Go through the listing below and list every line with "held".

--------

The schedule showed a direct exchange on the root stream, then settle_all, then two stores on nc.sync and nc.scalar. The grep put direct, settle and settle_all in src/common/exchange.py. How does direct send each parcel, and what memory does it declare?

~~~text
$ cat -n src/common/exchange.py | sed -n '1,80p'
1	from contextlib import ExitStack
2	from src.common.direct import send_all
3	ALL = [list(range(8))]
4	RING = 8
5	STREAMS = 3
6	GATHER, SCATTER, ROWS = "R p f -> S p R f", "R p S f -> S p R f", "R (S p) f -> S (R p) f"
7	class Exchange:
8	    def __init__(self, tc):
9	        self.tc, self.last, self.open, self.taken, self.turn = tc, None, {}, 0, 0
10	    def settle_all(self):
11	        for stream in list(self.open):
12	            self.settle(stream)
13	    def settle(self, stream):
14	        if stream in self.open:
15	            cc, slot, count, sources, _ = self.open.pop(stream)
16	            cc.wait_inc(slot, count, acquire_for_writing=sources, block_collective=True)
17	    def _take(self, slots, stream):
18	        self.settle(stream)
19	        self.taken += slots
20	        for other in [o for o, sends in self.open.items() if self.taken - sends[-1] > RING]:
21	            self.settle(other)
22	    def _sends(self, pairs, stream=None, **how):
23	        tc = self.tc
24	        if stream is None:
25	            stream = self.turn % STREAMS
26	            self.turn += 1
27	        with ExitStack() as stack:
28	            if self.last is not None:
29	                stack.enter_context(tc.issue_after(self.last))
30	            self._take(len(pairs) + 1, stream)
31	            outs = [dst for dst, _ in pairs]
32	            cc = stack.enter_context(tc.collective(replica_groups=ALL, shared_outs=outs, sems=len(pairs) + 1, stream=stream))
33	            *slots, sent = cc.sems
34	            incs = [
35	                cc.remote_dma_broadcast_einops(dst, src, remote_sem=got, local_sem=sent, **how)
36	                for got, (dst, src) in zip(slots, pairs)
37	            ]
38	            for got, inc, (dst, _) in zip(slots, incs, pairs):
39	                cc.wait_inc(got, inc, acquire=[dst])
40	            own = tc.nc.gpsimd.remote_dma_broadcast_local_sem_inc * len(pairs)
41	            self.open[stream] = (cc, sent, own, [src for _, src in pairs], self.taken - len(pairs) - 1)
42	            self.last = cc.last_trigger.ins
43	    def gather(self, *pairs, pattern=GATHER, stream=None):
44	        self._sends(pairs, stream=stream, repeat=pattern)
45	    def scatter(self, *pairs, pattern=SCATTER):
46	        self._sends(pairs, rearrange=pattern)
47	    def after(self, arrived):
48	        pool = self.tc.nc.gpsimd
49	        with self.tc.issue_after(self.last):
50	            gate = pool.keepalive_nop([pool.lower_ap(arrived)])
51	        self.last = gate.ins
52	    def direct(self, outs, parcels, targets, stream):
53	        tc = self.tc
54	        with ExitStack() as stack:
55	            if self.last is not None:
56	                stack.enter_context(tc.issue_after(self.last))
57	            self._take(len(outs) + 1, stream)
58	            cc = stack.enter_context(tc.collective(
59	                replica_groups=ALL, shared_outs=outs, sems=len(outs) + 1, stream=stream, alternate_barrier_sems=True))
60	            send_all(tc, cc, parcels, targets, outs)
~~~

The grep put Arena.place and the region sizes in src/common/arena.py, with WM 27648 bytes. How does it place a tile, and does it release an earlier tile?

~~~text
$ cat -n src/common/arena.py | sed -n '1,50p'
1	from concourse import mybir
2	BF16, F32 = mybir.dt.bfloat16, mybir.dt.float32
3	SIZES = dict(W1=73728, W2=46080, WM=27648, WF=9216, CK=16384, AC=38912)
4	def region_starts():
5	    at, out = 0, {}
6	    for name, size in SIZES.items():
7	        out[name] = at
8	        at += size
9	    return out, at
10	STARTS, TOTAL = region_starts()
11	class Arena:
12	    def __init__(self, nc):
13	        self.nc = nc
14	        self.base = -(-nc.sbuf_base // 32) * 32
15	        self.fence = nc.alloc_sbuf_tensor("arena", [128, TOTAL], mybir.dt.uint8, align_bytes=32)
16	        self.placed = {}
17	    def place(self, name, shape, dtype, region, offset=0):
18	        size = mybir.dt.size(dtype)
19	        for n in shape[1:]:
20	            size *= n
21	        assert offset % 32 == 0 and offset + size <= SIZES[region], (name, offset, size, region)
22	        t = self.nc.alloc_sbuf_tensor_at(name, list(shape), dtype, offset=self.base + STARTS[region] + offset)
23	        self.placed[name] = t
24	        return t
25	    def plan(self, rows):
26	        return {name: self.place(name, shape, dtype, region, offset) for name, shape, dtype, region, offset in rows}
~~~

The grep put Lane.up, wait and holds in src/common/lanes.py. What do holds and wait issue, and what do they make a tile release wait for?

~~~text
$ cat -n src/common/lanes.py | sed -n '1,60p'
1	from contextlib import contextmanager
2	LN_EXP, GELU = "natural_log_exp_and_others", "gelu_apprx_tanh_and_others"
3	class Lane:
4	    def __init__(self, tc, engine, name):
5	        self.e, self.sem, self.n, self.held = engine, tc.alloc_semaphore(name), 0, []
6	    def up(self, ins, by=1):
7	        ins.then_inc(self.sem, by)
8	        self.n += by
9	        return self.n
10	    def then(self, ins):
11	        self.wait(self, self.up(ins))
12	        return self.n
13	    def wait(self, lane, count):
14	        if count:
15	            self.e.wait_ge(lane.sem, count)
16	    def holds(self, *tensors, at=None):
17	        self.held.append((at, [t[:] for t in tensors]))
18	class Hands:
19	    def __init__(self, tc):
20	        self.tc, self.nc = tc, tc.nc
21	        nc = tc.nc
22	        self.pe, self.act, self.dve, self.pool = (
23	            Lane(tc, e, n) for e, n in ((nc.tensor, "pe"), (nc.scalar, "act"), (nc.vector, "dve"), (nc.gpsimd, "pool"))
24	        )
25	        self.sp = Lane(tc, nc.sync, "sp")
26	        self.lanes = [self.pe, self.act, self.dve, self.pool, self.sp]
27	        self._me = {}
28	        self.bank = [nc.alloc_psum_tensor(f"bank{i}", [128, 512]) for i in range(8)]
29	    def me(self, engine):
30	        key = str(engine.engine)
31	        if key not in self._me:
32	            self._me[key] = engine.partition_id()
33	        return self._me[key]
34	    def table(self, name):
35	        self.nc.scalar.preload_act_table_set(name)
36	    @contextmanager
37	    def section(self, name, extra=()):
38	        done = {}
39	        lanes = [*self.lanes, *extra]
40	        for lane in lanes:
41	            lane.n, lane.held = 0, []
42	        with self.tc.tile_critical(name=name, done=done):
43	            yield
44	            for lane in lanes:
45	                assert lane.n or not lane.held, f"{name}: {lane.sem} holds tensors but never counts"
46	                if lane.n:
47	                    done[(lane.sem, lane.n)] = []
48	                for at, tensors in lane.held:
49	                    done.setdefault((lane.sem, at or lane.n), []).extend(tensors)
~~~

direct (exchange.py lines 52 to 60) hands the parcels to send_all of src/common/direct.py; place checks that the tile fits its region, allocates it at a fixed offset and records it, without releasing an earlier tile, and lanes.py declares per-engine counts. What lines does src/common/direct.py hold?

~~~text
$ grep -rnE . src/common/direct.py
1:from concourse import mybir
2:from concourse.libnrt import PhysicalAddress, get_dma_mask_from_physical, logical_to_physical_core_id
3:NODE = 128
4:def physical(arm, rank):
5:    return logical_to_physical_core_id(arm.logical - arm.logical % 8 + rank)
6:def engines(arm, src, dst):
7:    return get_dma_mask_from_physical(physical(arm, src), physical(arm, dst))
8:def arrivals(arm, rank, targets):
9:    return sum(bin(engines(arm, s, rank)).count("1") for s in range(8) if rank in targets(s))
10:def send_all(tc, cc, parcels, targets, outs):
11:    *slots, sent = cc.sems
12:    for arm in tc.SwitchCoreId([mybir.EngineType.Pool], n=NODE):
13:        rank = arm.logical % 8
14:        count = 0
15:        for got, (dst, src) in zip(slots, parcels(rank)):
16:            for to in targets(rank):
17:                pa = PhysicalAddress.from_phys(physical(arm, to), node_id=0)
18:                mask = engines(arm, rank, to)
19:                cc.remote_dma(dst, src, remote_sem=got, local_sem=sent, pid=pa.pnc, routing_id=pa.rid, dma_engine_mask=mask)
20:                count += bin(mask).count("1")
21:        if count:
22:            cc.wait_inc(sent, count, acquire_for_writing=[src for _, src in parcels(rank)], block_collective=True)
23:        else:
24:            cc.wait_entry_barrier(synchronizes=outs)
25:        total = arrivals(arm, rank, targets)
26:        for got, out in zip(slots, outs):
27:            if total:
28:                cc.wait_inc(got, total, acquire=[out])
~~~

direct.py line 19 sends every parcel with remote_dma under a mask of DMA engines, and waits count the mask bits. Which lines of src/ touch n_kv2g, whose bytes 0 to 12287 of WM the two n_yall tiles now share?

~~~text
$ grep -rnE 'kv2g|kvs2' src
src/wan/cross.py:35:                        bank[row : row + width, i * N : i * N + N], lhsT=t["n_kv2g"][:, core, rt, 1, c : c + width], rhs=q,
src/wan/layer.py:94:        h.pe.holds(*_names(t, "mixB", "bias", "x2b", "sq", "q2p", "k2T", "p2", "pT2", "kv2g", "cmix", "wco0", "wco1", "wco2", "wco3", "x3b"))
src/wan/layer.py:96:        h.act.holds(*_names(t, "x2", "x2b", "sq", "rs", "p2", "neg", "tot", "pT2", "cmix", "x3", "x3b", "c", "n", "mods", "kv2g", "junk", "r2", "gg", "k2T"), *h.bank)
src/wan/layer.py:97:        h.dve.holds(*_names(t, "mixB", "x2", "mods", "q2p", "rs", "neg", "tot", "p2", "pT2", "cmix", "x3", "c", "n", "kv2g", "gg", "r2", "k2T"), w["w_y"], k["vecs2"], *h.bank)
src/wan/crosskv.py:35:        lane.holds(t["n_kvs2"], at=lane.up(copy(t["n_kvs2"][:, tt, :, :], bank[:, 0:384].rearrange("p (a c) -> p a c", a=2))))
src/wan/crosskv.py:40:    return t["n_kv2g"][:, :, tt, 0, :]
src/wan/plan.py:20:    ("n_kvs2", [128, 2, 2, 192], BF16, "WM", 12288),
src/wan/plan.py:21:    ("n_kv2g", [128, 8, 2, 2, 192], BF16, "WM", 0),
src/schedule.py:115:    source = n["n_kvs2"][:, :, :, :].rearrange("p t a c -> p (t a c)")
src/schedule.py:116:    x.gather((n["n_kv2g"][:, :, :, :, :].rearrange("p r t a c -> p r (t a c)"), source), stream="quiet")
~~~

--------

_Written response_
5	        self.e, self.sem, self.n, self.held = engine, tc.alloc_semaphore(name), 0, []
17	        self.held.append((at, [t[:] for t in tensors]))
41	            lane.n, lane.held = 0, []
45	                assert lane.n or not lane.held, f"{name}: {lane.sem} holds tensors but never counts"
48	                for at, tensors in lane.held:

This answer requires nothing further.